Your goal:
Each line in the records below, from the one that contains "counts are renumbered." to the one that contains "new pieces with", should be reproduced exactly, the first and last included.

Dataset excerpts
================

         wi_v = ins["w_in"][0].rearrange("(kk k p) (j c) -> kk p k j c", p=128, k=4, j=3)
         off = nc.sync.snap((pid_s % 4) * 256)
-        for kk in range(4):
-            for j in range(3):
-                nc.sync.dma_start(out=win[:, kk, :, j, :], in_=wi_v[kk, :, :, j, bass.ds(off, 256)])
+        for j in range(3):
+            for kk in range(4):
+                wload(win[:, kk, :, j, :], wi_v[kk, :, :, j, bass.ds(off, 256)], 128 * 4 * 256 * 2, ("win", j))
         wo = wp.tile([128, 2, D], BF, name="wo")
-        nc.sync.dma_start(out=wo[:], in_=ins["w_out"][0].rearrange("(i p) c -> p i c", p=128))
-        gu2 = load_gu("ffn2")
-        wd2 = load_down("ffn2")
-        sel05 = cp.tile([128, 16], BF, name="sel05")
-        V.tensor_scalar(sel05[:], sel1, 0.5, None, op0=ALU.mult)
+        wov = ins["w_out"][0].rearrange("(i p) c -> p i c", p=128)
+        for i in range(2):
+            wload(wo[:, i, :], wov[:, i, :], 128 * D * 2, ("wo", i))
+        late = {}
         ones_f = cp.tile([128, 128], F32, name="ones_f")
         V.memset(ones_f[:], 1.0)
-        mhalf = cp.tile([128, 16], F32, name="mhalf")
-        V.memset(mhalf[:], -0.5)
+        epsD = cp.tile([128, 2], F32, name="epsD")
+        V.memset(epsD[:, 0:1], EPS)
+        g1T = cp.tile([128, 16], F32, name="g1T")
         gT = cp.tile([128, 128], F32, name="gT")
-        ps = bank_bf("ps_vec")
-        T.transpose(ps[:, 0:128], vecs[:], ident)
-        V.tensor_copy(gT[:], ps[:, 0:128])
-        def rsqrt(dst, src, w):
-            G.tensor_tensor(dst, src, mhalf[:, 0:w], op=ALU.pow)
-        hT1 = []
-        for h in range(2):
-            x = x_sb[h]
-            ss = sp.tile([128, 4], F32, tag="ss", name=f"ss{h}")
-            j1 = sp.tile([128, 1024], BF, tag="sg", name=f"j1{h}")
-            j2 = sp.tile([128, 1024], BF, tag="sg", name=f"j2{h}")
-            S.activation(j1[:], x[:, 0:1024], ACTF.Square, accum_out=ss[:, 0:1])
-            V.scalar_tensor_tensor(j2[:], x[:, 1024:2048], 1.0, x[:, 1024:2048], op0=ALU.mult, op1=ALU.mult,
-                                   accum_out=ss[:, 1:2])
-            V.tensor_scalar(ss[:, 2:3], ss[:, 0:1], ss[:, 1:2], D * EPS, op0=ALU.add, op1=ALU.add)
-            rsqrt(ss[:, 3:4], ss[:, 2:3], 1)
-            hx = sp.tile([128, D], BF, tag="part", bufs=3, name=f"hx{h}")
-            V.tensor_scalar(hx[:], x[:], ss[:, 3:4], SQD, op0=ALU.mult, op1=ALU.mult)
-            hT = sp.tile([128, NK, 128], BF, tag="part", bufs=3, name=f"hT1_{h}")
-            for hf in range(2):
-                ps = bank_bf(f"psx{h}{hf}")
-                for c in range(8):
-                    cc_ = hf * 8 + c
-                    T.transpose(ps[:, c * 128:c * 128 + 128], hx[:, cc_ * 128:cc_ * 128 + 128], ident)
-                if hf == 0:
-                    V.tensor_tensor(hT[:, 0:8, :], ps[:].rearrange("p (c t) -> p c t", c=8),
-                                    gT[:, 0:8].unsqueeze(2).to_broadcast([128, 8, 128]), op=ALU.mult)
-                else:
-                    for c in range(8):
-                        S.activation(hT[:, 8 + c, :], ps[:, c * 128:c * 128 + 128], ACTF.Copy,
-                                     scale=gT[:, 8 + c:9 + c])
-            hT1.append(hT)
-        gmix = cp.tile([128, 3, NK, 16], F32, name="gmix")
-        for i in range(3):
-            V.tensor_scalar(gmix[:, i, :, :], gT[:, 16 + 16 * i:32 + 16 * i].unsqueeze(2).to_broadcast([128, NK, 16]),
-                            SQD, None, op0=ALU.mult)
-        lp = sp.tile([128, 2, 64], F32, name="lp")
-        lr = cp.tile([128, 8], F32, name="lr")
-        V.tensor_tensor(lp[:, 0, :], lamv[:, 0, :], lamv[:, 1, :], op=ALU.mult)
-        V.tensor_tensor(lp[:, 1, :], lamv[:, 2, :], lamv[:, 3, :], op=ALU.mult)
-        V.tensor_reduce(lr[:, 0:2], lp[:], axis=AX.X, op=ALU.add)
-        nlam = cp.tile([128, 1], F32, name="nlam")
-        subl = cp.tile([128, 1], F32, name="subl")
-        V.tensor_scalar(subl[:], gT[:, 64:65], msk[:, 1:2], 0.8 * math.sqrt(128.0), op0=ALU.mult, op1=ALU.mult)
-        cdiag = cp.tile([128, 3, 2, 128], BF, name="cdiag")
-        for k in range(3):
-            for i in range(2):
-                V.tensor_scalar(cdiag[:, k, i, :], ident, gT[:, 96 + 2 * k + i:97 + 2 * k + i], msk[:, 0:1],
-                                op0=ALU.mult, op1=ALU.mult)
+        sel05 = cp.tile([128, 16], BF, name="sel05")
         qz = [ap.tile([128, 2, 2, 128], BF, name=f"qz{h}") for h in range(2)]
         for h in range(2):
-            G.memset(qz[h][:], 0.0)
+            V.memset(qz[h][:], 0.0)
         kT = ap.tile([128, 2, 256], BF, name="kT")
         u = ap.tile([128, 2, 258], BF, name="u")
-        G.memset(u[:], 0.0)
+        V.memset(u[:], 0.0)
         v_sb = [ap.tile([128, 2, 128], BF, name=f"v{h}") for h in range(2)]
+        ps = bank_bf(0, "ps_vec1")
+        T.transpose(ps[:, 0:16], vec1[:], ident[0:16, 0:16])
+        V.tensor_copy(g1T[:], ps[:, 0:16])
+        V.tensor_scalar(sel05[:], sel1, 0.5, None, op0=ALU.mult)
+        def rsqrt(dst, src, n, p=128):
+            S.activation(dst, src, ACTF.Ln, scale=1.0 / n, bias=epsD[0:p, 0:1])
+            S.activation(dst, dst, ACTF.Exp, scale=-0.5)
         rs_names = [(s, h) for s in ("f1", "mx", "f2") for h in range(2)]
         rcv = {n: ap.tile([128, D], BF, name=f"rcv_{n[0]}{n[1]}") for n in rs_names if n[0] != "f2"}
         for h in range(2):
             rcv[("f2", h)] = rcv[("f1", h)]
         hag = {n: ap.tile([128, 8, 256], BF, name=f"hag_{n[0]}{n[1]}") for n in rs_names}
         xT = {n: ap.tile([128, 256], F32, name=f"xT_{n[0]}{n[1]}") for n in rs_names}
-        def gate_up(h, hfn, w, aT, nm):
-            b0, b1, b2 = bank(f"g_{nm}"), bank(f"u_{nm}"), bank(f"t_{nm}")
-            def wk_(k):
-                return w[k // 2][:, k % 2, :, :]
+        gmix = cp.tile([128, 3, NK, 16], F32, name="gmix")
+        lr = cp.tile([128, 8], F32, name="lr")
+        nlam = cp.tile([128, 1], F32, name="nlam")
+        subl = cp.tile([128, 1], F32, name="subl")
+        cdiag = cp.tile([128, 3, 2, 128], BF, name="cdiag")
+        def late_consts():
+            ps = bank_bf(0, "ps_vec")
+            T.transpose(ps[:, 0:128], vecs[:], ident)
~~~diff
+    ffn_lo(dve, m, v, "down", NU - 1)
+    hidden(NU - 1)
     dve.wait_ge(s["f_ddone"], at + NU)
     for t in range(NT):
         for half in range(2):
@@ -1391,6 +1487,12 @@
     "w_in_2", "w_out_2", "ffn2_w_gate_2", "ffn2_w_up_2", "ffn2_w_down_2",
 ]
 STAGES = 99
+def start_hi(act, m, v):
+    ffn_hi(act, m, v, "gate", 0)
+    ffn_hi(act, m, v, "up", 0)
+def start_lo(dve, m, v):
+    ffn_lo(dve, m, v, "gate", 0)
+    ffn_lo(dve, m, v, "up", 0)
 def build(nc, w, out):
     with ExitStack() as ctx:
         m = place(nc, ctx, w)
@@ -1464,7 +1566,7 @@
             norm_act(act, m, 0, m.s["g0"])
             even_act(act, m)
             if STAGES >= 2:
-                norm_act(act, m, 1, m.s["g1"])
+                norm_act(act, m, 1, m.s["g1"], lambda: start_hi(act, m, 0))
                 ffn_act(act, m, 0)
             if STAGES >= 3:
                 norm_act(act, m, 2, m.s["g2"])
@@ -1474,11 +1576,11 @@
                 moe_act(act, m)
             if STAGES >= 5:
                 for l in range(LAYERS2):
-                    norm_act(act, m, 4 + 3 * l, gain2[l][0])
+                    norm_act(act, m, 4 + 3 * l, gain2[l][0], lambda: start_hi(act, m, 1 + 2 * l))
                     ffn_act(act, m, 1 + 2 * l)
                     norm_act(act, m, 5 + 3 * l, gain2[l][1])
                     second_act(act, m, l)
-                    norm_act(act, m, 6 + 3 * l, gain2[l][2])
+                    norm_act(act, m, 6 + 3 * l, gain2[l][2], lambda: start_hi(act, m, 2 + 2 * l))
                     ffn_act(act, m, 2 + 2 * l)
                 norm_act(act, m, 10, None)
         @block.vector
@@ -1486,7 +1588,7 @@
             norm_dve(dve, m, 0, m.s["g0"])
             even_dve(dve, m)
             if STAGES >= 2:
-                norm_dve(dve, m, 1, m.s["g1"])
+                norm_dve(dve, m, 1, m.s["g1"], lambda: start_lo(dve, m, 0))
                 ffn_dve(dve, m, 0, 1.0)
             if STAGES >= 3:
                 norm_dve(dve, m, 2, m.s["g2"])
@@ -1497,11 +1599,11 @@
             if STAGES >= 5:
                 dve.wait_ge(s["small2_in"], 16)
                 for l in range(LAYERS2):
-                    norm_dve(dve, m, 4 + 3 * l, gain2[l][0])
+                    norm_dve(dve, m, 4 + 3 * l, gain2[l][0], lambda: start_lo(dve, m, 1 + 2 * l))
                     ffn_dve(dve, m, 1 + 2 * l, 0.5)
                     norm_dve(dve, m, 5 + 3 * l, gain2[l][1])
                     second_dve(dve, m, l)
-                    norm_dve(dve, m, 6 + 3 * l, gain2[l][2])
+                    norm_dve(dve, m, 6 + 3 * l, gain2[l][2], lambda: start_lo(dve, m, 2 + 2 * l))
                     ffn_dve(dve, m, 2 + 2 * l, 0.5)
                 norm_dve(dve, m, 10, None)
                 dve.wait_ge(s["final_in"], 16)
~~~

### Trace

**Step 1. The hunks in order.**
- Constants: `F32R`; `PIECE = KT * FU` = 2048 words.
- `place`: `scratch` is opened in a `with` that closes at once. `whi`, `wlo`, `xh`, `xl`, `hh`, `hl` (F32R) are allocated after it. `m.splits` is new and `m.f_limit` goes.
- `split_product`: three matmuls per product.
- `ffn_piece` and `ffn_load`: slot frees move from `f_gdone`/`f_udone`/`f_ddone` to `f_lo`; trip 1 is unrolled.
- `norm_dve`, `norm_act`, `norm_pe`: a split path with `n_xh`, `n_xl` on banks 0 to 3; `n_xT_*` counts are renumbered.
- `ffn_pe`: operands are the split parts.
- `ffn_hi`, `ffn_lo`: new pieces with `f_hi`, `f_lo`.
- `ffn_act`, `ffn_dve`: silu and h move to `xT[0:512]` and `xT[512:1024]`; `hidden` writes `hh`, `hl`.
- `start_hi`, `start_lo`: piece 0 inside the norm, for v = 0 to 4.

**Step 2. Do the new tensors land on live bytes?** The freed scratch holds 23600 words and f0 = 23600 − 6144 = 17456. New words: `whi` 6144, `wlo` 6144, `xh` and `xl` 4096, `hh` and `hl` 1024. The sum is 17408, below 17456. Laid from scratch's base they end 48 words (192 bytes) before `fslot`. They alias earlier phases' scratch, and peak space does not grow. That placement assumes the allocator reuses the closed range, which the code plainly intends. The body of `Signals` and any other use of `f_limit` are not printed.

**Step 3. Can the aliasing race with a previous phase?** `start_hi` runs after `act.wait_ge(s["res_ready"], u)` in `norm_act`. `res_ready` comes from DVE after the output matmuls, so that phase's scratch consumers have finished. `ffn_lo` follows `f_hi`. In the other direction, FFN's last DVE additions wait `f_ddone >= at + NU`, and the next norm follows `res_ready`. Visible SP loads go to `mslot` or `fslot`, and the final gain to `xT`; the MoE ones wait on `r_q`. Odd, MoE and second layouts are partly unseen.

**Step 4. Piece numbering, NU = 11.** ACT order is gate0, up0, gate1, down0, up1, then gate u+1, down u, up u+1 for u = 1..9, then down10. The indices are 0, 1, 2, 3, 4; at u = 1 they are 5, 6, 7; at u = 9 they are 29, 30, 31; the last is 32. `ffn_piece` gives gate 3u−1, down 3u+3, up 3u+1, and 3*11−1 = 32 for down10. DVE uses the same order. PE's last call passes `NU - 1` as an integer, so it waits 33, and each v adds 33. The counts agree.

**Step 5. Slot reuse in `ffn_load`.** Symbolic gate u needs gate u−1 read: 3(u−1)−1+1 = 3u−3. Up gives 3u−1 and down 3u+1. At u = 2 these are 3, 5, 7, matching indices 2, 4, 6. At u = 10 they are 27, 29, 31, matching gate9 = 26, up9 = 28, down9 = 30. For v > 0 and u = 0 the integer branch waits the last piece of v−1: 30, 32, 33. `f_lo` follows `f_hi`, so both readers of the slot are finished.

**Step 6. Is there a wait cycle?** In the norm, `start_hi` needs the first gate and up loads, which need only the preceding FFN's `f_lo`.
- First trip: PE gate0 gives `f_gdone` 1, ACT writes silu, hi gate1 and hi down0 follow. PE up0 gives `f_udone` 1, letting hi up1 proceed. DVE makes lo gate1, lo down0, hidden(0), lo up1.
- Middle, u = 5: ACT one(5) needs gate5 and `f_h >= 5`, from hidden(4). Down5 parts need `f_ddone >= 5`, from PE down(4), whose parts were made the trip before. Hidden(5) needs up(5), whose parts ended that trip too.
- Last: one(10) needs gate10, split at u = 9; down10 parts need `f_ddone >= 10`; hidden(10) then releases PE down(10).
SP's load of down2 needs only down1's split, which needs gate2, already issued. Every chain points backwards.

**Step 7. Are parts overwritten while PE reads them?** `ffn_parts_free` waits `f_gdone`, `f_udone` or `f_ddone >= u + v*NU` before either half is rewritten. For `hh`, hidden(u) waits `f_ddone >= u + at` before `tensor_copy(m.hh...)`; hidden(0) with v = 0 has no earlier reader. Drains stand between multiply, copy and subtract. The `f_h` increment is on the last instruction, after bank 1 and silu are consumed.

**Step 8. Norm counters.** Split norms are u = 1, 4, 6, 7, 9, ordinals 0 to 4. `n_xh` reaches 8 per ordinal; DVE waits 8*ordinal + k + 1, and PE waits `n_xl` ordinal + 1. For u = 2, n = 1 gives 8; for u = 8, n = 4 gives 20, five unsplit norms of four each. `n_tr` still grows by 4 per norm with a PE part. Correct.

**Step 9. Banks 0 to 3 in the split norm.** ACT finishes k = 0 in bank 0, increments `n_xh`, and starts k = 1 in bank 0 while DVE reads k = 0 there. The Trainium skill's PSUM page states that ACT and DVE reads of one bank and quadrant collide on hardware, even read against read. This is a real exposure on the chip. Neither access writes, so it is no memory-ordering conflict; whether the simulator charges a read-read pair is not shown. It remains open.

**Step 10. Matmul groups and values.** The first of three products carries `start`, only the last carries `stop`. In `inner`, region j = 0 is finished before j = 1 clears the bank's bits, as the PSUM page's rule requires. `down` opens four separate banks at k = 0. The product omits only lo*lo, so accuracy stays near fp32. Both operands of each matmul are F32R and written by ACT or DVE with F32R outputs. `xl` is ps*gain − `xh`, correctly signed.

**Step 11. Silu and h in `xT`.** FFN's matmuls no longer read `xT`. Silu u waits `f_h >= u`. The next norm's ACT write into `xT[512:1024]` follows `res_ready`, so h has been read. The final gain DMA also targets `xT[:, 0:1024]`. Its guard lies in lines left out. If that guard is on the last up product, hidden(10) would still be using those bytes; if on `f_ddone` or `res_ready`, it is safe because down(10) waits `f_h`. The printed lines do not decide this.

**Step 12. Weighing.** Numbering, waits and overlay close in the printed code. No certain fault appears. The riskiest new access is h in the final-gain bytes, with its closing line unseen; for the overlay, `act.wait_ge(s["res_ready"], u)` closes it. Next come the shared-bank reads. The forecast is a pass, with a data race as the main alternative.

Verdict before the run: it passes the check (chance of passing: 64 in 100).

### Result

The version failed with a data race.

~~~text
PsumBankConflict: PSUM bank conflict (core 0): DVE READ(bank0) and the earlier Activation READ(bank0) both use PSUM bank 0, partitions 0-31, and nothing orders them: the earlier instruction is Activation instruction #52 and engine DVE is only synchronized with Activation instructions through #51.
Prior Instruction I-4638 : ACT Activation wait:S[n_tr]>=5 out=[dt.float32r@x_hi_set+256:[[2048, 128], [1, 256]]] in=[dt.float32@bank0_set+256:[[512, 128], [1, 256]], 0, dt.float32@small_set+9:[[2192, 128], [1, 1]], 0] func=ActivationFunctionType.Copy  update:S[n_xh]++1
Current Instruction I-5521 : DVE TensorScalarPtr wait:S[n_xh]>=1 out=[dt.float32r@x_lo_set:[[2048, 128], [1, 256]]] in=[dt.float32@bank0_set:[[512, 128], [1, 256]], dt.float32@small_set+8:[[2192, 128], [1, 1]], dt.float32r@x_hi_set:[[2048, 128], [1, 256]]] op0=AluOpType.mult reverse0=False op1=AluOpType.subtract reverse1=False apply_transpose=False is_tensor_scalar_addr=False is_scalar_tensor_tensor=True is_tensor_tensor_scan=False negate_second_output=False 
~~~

================

Completed exercise:
- `norm_dve`, `norm_act`, `norm_pe`: a split path with `n_xh`, `n_xl` on banks 0 to 3; `n_xT_*` counts are renumbered.
- `ffn_pe`: operands are the split parts.
- `ffn_hi`, `ffn_lo`: new pieces with `f_hi`, `f_lo`.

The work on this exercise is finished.